___ Exercise data

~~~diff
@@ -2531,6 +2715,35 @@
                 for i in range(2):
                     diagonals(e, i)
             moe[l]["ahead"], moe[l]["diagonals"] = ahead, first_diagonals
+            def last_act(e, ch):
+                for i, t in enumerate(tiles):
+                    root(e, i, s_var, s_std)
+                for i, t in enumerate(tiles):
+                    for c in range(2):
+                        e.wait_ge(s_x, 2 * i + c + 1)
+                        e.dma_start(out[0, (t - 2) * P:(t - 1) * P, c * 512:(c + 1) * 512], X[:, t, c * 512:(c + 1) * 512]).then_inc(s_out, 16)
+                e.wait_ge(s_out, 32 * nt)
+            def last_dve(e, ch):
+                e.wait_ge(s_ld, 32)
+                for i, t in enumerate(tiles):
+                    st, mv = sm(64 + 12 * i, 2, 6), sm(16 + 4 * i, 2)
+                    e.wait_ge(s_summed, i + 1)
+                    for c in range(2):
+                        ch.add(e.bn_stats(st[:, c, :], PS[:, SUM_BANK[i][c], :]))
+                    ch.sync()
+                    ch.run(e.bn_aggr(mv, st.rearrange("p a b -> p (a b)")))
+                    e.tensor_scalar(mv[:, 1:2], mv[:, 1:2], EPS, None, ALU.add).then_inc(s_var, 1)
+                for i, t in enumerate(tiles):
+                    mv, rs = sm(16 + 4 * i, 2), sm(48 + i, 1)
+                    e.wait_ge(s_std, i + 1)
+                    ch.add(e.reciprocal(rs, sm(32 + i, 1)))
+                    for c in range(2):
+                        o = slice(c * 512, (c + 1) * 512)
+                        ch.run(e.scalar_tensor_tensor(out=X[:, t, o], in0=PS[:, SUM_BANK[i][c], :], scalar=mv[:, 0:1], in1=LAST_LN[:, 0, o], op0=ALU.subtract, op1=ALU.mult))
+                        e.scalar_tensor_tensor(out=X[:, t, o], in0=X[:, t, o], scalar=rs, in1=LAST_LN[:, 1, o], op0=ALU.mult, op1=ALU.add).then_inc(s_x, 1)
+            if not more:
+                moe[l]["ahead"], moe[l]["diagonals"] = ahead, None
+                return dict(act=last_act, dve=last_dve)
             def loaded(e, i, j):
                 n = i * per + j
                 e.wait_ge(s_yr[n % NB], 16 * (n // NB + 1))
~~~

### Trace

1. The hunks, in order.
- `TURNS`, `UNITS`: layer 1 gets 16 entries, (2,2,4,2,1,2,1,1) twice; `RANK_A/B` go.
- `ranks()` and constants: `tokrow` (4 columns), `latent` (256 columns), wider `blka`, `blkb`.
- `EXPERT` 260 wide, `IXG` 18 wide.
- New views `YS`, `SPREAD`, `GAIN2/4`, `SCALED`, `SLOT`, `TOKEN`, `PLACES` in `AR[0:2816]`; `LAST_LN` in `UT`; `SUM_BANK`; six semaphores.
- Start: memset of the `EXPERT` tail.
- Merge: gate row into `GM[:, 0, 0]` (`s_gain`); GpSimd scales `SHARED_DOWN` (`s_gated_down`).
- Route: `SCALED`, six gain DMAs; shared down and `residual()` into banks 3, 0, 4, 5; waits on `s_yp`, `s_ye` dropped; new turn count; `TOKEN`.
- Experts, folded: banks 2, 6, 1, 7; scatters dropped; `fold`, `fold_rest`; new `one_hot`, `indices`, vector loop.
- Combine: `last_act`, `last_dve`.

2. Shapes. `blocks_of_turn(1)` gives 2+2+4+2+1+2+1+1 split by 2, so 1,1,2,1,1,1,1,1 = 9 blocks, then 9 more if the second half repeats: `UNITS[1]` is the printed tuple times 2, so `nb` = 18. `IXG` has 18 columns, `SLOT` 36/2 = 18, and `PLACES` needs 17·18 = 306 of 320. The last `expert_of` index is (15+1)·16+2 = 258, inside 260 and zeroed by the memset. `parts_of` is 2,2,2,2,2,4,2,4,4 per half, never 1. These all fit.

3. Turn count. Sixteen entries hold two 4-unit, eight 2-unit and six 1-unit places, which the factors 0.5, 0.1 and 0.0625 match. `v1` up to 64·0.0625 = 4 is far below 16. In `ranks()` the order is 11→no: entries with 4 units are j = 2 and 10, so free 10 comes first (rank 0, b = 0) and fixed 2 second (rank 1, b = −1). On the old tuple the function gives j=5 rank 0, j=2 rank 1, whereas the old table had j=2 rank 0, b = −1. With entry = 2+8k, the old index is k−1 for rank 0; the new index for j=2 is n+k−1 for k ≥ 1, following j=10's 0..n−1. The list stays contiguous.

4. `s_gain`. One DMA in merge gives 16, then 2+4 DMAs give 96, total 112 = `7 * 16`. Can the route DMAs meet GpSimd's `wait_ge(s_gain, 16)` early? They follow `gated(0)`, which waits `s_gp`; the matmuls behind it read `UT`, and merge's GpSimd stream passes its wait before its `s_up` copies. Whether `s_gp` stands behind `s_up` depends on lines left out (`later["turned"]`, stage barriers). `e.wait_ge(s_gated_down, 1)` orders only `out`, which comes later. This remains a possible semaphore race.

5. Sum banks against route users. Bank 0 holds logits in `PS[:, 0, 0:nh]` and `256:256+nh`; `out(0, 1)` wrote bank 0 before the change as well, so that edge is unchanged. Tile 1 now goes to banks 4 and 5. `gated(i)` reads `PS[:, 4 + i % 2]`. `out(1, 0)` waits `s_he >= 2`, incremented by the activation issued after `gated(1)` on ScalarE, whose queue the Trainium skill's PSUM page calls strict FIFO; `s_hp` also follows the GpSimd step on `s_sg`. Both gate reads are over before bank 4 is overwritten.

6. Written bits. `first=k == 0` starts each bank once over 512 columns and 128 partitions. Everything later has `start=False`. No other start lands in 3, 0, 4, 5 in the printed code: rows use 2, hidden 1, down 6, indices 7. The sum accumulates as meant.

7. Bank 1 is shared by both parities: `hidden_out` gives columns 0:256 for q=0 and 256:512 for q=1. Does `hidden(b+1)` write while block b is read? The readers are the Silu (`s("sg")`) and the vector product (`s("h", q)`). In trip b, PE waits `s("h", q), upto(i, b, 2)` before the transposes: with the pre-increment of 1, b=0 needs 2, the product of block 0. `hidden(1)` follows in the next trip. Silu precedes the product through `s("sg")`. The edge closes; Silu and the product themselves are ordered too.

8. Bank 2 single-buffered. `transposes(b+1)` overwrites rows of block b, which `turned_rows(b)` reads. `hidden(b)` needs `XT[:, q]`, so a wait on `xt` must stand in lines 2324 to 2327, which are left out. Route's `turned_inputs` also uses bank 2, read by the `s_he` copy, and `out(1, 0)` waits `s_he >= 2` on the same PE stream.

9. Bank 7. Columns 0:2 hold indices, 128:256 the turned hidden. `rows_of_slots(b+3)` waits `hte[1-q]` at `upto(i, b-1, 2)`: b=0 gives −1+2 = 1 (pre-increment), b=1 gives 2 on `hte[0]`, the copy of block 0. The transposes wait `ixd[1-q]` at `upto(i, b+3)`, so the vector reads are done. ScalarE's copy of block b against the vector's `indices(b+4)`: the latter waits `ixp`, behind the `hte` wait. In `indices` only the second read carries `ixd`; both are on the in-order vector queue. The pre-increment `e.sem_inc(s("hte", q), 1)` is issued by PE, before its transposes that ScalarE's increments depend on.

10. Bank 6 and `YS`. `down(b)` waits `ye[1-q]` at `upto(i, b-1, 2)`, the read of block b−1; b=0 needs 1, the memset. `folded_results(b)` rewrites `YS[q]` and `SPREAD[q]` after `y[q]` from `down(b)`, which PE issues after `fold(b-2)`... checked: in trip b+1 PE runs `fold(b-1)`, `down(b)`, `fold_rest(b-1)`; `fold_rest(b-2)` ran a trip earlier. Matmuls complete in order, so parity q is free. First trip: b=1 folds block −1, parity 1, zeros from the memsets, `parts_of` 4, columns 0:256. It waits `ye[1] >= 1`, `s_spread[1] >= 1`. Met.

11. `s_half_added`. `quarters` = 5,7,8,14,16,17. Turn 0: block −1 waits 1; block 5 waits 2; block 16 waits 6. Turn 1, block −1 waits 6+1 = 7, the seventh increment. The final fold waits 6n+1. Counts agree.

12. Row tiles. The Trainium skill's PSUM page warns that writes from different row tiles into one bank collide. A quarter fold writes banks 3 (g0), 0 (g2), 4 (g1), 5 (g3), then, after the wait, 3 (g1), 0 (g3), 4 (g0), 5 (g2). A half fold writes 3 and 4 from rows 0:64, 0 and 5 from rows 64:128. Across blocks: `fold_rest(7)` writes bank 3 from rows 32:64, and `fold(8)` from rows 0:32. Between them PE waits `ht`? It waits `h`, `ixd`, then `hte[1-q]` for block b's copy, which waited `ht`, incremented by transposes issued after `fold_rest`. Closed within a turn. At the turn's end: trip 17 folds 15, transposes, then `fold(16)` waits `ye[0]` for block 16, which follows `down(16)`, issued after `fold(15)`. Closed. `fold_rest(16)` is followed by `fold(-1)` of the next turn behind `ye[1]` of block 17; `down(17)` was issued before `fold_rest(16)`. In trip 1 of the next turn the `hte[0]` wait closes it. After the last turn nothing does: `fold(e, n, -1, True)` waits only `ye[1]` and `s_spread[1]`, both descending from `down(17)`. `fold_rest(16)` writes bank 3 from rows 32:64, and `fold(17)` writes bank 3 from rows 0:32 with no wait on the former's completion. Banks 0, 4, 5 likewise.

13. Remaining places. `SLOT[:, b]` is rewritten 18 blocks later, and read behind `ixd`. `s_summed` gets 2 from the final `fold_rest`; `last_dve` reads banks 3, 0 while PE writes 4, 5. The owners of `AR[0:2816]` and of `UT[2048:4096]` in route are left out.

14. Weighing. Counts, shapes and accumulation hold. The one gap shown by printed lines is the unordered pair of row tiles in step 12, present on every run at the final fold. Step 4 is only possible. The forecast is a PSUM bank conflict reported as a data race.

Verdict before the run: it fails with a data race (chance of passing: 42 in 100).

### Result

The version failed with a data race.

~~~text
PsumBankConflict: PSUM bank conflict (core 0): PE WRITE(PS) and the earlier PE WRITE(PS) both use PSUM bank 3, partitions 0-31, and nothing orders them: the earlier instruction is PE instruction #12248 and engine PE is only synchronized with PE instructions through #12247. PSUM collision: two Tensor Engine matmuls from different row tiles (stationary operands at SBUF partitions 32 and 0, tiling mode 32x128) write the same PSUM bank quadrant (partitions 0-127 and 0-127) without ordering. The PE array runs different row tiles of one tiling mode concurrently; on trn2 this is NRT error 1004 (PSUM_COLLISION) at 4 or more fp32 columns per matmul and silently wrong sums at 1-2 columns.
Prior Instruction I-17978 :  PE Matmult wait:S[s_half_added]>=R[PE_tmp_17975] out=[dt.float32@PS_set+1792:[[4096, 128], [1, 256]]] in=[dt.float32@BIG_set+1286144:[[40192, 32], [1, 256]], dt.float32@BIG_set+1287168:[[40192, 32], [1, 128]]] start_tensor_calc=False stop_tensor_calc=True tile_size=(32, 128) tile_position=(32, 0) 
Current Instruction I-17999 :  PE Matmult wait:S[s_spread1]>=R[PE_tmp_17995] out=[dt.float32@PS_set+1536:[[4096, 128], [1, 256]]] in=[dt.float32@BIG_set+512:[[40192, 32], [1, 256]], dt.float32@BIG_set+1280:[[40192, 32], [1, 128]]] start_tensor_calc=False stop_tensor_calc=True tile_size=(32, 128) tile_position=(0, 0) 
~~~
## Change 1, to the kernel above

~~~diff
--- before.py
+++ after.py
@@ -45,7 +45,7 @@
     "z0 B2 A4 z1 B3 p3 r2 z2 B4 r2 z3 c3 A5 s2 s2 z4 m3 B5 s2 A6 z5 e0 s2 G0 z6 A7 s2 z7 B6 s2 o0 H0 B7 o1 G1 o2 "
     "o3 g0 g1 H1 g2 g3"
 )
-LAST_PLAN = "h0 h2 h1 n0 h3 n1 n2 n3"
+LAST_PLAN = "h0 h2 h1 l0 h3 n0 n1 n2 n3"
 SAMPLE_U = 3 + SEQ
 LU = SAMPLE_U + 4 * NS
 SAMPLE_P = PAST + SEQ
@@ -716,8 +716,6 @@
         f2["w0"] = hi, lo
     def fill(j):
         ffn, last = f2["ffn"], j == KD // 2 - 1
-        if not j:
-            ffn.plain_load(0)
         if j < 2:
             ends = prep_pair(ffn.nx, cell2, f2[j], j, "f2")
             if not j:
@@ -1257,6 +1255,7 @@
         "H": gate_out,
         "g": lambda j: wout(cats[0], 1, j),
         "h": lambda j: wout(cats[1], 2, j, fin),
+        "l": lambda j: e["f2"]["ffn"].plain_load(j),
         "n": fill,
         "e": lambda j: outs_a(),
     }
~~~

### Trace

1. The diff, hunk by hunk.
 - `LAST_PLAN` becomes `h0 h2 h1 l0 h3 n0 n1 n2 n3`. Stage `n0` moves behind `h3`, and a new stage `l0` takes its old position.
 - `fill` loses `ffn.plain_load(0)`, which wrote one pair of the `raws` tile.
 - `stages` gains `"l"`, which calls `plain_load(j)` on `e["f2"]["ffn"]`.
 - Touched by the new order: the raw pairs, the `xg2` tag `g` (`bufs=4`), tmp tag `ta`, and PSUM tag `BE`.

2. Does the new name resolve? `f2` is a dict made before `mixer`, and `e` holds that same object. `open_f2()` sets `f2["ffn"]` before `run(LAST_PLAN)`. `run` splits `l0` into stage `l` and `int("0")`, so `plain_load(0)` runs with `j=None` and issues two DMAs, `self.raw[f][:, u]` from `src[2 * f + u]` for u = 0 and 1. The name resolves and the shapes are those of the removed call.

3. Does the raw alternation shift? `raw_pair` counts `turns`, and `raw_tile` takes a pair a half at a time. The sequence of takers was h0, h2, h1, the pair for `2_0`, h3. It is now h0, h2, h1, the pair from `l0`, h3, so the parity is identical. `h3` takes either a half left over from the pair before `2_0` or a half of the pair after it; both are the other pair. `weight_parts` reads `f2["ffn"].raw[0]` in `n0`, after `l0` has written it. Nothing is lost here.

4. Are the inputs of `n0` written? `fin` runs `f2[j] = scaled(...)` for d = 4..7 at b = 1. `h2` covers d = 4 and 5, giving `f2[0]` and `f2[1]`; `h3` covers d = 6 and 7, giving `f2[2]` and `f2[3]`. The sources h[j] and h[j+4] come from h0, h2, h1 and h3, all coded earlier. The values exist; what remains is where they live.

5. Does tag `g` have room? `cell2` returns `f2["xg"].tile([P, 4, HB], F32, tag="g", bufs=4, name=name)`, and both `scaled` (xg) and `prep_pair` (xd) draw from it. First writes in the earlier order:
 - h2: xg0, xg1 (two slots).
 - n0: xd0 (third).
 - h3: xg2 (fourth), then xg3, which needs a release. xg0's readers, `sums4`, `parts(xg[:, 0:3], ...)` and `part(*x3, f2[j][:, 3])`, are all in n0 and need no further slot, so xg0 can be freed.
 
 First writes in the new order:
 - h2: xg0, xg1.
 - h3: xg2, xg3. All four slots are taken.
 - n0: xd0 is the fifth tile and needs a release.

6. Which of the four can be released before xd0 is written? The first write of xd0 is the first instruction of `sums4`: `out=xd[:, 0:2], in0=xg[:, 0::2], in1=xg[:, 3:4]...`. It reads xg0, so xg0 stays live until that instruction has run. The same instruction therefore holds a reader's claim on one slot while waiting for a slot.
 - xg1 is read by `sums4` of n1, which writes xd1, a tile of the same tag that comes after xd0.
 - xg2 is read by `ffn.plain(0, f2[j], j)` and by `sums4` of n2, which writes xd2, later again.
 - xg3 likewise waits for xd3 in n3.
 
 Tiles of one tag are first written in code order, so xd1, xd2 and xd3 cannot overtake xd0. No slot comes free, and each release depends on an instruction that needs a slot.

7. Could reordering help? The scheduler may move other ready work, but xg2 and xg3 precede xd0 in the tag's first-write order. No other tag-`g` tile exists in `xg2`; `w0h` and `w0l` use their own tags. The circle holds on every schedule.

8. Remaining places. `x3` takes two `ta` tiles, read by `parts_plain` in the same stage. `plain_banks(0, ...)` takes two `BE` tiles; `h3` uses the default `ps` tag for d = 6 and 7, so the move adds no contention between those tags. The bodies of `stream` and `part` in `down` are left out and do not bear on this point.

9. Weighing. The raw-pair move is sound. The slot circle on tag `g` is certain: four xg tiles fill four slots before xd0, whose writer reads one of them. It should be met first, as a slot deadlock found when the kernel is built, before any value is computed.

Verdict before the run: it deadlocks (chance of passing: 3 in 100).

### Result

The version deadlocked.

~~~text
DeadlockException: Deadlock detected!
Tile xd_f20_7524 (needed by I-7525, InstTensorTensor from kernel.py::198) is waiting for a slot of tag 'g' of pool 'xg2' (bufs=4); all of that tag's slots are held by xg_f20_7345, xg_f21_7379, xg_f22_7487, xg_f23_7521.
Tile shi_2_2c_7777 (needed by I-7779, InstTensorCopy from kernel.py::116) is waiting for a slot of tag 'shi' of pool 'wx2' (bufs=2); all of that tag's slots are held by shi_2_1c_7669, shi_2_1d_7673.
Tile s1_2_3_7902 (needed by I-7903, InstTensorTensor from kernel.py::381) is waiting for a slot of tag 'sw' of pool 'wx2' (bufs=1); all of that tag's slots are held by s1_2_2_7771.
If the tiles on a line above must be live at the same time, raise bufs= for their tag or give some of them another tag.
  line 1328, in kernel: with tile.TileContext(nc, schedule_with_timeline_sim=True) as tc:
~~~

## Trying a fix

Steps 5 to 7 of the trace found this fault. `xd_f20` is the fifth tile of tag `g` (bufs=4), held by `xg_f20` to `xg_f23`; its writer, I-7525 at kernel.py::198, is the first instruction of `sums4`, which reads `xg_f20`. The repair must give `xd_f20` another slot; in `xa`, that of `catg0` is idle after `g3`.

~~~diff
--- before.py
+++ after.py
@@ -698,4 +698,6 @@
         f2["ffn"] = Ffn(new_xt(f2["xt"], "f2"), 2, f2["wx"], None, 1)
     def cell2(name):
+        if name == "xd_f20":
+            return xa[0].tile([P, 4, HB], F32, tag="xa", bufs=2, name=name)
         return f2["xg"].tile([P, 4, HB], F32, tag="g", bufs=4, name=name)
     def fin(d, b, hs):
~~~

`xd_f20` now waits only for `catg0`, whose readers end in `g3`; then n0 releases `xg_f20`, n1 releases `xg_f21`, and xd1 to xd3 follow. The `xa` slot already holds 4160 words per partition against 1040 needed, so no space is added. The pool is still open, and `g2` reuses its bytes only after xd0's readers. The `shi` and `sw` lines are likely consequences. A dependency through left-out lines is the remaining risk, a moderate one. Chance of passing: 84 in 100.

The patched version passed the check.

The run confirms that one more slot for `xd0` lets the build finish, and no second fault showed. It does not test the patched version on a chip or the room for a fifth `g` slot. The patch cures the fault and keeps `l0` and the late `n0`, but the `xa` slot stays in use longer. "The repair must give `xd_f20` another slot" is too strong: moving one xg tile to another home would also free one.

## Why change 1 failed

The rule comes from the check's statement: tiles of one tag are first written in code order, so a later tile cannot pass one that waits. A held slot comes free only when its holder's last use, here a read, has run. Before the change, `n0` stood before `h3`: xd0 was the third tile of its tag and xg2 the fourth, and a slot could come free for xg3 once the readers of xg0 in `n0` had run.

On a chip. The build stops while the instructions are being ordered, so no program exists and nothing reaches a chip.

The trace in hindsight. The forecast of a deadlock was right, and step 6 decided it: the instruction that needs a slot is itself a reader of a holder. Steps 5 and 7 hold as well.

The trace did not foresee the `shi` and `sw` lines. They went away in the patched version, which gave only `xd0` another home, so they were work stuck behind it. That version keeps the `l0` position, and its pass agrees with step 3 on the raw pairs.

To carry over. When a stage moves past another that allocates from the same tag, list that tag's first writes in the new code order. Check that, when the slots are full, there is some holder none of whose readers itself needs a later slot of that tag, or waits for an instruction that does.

______

■ What to do ■
Across the entries, each line containing the word "gets" is to be counted once; the total alone is to be given.

■ Task solution ■
2